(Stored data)

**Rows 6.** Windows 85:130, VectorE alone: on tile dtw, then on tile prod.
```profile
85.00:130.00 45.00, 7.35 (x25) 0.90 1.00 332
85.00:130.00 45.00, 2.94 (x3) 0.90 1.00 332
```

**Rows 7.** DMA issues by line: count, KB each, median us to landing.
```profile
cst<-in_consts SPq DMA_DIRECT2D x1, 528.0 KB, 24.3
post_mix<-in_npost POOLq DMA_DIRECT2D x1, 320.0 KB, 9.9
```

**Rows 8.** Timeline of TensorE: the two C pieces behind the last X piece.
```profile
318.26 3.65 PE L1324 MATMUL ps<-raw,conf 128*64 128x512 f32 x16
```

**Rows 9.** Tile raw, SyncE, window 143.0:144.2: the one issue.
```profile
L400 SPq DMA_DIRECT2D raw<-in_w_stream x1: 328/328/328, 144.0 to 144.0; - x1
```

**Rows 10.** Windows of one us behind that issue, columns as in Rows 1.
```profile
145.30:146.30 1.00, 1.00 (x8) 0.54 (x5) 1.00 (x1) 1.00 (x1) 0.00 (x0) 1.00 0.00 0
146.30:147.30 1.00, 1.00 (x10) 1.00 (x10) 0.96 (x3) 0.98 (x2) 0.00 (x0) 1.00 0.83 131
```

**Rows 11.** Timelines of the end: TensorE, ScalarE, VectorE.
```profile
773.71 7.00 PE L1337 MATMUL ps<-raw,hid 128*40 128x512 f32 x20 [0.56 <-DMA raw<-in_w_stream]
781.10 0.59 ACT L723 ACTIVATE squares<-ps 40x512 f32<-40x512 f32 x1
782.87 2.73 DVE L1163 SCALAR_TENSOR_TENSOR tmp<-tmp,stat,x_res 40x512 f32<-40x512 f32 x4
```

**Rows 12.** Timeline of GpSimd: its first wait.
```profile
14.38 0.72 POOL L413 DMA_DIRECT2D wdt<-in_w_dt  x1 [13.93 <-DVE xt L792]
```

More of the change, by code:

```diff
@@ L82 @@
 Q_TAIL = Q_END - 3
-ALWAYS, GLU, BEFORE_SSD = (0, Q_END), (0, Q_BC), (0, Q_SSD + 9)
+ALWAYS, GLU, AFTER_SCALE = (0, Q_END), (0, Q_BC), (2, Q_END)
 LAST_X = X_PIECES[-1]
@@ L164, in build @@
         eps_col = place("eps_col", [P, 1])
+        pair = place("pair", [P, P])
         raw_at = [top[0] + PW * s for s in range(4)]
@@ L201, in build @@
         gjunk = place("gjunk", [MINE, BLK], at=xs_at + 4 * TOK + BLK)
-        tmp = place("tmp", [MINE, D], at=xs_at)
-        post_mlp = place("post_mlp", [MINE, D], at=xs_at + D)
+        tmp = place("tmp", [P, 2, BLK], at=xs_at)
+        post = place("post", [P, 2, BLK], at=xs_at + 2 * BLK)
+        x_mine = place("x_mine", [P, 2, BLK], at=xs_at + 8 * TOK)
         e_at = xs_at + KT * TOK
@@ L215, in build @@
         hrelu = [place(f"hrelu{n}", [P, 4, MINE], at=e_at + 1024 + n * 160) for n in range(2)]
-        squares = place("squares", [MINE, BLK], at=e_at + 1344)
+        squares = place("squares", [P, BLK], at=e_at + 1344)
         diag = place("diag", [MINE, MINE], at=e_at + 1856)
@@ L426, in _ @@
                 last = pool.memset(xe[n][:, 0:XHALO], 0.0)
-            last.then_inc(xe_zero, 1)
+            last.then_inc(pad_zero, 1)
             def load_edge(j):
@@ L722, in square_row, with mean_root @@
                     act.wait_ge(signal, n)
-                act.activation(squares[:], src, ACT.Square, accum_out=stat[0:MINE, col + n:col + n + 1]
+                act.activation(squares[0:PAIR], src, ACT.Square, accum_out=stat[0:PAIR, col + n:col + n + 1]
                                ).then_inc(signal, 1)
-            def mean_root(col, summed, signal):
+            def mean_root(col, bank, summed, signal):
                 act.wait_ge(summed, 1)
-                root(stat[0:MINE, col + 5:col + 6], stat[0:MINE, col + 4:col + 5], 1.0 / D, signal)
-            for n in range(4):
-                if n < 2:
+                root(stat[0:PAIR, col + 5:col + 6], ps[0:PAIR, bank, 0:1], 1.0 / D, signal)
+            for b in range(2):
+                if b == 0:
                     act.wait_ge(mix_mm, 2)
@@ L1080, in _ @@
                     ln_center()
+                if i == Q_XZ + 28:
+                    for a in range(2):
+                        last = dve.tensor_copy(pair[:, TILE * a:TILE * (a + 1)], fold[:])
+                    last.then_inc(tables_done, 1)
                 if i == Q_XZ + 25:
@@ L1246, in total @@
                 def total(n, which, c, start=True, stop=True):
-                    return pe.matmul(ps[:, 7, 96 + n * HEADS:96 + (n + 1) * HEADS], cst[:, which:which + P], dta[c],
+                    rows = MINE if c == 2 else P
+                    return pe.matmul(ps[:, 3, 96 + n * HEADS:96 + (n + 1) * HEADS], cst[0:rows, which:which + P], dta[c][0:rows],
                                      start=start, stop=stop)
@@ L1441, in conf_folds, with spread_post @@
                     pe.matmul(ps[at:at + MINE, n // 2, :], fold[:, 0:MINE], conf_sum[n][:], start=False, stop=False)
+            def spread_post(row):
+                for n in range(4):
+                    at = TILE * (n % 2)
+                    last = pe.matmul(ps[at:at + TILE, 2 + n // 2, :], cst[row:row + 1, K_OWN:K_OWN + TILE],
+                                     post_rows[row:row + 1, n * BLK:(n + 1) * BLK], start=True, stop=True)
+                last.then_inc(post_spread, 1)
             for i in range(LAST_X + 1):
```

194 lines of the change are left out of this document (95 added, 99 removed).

_Exercise aim:_ From the entries, copy every line in which the word "stat" occurs.

_Finished exercise:_
782.87 2.73 DVE L1163 SCALAR_TENSOR_TENSOR tmp<-tmp,stat,x_res 40x512 f32<-40x512 f32 x4
-                act.activation(squares[:], src, ACT.Square, accum_out=stat[0:MINE, col + n:col + n + 1]
+                act.activation(squares[0:PAIR], src, ACT.Square, accum_out=stat[0:PAIR, col + n:col + n + 1]
-                root(stat[0:MINE, col + 5:col + 6], stat[0:MINE, col + 4:col + 5], 1.0 / D, signal)
+                root(stat[0:PAIR, col + 5:col + 6], ps[0:PAIR, bank, 0:1], 1.0 / D, signal)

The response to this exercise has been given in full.